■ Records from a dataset
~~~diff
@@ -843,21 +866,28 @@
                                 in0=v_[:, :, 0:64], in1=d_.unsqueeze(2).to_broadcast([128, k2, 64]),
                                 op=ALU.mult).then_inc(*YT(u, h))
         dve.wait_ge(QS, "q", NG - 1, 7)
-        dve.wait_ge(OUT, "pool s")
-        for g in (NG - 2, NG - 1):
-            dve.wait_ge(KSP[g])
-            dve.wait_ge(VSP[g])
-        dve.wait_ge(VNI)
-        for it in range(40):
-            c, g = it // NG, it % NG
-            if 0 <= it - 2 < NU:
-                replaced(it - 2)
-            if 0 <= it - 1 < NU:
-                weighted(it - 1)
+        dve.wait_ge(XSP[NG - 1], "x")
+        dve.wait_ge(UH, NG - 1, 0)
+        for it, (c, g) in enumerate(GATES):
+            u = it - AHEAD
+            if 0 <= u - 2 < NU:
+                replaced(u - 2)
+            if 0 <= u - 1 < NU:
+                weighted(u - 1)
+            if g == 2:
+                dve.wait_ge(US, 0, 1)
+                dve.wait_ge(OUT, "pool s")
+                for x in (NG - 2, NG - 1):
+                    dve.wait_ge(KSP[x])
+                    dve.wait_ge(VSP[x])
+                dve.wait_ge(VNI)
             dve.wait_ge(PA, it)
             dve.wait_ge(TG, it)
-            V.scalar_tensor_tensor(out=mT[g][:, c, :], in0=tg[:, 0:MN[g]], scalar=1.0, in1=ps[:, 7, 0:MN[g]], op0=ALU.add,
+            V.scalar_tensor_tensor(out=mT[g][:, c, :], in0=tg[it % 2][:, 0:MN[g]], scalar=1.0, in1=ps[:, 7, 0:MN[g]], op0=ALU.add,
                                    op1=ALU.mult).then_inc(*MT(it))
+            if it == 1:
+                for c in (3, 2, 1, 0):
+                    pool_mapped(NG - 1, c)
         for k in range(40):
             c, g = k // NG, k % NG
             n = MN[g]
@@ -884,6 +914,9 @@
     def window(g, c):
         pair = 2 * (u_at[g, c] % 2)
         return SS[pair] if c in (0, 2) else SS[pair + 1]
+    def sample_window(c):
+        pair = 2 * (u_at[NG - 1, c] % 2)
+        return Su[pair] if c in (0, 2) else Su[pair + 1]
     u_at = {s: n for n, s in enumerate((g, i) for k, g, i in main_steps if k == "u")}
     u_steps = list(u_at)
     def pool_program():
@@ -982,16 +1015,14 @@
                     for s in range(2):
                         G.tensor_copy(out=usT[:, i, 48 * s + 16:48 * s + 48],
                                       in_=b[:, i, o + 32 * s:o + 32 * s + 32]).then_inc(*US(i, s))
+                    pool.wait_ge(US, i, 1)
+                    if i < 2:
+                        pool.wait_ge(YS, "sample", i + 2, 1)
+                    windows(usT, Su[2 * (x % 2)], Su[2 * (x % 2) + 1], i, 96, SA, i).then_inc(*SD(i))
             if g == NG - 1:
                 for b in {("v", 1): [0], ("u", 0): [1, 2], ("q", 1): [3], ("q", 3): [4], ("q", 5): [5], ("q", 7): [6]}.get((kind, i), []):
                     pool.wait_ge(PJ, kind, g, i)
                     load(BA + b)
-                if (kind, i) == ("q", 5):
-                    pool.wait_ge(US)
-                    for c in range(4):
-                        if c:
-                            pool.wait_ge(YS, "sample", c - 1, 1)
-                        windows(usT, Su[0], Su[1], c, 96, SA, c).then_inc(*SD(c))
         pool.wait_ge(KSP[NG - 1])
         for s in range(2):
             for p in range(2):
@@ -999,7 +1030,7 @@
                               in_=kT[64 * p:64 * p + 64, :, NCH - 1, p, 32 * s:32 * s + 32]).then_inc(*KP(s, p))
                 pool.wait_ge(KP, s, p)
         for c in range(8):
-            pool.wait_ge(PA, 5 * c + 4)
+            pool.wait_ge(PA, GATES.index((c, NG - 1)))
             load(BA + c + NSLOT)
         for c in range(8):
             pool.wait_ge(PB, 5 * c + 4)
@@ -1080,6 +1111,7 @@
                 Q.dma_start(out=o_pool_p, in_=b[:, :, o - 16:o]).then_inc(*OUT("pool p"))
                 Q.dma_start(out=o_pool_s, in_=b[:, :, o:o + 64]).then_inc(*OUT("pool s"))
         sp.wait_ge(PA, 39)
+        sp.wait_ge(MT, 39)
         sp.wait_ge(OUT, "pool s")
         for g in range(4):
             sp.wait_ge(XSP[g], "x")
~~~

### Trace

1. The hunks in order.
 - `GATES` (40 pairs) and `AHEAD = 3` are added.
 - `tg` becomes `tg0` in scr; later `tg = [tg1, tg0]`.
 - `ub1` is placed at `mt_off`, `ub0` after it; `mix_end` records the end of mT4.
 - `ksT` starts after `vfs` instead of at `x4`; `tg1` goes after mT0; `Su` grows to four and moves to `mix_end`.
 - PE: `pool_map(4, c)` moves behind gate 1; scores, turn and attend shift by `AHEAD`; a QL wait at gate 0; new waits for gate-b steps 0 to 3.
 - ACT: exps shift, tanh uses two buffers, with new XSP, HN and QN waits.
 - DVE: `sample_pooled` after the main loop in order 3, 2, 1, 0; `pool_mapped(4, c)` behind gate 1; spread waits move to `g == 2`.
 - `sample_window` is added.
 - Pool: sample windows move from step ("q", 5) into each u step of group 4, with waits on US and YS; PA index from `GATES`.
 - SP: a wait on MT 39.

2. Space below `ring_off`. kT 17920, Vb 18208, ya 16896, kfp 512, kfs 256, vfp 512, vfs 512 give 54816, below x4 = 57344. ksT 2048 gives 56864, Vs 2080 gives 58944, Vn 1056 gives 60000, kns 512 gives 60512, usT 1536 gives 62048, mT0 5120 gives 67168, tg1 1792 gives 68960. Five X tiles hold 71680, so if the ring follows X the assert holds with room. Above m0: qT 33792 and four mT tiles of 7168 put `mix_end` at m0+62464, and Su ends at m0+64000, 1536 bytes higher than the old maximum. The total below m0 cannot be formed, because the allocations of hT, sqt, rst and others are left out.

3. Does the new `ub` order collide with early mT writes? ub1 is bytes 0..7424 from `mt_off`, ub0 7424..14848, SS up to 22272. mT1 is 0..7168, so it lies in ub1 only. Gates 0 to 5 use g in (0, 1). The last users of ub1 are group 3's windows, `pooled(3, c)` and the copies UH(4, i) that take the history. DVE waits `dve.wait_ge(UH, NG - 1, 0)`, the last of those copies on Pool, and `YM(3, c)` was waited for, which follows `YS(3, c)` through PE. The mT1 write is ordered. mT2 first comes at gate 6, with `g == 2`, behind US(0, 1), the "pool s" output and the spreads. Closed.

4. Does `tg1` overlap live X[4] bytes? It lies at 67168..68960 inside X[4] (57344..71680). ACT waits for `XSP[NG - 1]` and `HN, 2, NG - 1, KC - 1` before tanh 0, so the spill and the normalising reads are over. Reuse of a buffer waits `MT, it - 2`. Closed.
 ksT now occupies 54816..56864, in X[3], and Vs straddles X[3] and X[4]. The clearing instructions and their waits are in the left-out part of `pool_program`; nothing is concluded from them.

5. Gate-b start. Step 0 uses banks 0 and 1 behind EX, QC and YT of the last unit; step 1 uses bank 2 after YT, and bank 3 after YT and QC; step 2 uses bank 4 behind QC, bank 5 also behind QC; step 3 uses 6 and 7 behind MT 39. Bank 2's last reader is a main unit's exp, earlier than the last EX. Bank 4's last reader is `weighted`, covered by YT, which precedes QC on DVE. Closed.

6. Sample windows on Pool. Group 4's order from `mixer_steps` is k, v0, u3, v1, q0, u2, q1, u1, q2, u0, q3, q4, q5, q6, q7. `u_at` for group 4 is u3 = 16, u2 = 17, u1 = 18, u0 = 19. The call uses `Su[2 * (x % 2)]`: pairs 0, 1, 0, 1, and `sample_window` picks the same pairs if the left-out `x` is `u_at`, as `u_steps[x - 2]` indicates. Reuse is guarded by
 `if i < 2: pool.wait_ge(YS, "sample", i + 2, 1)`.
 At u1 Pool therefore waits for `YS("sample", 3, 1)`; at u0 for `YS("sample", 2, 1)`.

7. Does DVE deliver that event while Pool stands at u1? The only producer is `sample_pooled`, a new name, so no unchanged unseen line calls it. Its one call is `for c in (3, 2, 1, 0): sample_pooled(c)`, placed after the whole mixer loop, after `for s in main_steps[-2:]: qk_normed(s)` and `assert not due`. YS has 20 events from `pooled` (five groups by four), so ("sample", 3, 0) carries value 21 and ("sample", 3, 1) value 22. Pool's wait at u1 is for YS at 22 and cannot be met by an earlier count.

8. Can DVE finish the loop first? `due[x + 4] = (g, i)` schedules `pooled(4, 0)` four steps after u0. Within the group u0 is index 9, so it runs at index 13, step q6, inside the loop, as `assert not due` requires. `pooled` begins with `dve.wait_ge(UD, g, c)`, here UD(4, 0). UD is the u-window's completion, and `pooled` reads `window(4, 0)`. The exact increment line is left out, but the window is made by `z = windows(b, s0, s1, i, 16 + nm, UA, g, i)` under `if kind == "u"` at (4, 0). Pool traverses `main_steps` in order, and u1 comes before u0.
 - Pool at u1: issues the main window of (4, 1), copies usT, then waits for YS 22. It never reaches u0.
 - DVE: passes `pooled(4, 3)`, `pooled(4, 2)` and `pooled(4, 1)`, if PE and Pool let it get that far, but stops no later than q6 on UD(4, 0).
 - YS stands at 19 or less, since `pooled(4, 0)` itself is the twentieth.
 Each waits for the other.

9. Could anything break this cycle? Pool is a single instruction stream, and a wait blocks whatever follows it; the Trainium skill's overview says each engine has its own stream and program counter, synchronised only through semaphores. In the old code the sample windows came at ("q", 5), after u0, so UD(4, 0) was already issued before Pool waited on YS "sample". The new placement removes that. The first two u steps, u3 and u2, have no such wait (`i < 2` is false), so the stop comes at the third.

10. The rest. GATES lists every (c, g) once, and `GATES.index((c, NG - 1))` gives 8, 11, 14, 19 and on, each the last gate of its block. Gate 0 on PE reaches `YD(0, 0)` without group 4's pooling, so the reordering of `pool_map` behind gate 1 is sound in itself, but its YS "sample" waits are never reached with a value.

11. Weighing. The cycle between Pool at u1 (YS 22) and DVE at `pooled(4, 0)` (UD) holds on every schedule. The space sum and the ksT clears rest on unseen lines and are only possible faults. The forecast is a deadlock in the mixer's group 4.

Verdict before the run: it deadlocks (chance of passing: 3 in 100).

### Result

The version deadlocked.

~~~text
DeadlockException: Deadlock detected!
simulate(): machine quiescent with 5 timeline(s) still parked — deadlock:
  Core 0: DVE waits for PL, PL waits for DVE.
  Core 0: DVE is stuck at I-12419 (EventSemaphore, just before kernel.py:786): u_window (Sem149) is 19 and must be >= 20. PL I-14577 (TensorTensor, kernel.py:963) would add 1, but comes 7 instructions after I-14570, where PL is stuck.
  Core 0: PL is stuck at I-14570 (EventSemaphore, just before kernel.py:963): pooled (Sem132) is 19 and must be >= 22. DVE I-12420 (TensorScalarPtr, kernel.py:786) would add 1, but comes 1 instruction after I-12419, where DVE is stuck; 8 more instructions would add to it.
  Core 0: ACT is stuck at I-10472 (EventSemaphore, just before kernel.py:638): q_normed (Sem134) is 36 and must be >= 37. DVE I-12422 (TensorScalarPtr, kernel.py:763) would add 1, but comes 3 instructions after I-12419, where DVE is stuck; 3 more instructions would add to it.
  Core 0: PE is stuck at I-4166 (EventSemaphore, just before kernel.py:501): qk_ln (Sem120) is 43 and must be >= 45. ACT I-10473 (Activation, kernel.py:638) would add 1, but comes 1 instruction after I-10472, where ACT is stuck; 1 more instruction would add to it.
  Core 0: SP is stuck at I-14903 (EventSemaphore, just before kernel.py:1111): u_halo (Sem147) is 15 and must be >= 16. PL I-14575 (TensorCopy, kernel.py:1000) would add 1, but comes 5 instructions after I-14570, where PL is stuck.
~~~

■ Task directions
Starting at the line that contains "overlap live X[4]" and stopping after the line that contains "ksT now occupies", write out every line exactly as it appears above, and no other line.

■ Task response
4. Does `tg1` overlap live X[4] bytes? It lies at 67168..68960 inside X[4] (57344..71680). ACT waits for `XSP[NG - 1]` and `HN, 2, NG - 1, KC - 1` before tanh 0, so the spill and the normalising reads are over. Reuse of a buffer waits `MT, it - 2`. Closed.
 ksT now occupies 54816..56864, in X[3], and Vs straddles X[3] and X[4]. The clearing instructions and their waits are in the left-out part of `pool_program`; nothing is concluded from them.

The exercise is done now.